BEGIN Data for the task
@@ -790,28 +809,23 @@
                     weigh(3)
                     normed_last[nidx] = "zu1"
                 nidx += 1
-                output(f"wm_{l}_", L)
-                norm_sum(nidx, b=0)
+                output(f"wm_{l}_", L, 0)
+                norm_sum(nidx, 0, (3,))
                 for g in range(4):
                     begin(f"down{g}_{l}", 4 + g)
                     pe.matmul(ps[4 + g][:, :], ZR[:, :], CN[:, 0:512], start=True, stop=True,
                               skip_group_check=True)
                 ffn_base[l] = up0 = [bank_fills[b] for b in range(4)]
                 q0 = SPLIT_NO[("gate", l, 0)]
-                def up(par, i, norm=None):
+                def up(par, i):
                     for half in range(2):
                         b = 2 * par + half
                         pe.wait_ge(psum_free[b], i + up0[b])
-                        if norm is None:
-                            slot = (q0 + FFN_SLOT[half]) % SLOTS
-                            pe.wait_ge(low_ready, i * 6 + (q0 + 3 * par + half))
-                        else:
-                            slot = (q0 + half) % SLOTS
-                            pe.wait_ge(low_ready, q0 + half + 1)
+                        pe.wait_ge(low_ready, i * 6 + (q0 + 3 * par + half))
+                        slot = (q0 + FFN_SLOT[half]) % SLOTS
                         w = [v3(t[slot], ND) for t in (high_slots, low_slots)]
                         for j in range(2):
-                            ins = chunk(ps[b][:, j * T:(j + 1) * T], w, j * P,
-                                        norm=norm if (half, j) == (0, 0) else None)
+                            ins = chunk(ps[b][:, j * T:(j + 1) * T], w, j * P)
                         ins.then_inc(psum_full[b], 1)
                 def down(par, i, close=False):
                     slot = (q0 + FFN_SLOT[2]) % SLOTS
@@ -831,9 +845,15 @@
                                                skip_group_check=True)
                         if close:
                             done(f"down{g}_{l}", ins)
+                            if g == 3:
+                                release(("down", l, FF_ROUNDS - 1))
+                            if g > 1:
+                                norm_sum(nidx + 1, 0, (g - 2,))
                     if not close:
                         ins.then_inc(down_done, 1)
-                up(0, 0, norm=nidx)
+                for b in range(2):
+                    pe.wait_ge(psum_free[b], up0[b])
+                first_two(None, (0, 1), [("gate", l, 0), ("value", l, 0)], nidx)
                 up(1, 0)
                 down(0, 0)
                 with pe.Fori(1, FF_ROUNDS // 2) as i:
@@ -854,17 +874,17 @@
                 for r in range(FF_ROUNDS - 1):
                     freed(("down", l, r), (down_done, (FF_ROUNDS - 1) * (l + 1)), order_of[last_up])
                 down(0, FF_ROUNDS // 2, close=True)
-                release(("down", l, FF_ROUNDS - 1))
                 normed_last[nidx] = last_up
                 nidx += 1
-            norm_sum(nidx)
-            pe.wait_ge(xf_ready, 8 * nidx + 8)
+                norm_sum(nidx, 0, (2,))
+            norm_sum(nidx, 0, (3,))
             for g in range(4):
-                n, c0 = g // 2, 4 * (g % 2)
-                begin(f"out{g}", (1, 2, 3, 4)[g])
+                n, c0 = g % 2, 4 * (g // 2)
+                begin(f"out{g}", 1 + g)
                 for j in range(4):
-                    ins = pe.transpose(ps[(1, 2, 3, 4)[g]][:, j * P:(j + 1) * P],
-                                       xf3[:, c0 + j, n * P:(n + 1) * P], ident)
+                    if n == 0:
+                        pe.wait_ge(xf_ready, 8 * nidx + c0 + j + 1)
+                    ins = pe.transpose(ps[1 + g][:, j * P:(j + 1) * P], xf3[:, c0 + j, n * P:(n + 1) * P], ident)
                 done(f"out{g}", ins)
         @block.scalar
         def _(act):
END Data for the task
* Your task
Provide only the count of lines in the data above that include the string "release".

* Solution to the exercise
2